Your task is to find every line of the data that holds the string "numpy" and copy it.

(EXCERPTED RECORDS begins)

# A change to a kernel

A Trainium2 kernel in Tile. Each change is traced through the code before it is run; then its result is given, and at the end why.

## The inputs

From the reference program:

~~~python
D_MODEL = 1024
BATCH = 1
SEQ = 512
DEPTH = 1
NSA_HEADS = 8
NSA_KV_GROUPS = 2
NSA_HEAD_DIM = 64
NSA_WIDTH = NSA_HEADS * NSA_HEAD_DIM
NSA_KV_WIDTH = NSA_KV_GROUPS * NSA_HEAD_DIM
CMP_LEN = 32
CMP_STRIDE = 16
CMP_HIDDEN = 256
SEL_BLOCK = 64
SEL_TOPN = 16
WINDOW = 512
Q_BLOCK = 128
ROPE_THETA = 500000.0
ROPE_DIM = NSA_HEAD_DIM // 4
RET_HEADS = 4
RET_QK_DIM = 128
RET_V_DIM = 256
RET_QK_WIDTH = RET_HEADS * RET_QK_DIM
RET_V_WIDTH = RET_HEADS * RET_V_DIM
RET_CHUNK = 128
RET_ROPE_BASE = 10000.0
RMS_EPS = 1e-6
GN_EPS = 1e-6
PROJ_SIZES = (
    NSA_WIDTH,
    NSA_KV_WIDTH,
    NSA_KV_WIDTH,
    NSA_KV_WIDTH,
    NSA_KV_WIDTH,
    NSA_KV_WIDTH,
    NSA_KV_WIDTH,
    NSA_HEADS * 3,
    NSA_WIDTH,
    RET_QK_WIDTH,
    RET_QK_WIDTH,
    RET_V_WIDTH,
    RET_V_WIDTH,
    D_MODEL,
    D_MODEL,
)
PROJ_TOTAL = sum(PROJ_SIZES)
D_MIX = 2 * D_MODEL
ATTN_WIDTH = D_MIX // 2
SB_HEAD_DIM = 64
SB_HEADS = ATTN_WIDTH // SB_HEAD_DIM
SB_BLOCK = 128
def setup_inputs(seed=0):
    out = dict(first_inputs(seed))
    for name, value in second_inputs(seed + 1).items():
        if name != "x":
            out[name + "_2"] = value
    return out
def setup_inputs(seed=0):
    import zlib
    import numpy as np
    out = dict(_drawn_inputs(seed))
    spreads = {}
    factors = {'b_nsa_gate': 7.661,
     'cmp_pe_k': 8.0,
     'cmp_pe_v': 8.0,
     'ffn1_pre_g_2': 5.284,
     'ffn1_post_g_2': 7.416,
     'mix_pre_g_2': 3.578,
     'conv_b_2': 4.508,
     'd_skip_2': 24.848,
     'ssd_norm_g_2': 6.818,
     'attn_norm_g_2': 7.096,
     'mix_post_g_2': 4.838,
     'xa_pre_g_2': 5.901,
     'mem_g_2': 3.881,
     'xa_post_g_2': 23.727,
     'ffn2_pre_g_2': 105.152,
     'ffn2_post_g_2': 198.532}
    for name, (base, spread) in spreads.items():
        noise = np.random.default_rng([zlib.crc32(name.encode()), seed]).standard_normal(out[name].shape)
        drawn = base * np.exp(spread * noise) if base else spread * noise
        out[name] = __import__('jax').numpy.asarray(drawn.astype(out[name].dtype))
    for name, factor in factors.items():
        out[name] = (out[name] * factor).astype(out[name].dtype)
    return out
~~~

(EXCERPTED RECORDS ends)

RESPONSE TO THIS TASK -
    import numpy as np
        out[name] = __import__('jax').numpy.asarray(drawn.astype(out[name].dtype))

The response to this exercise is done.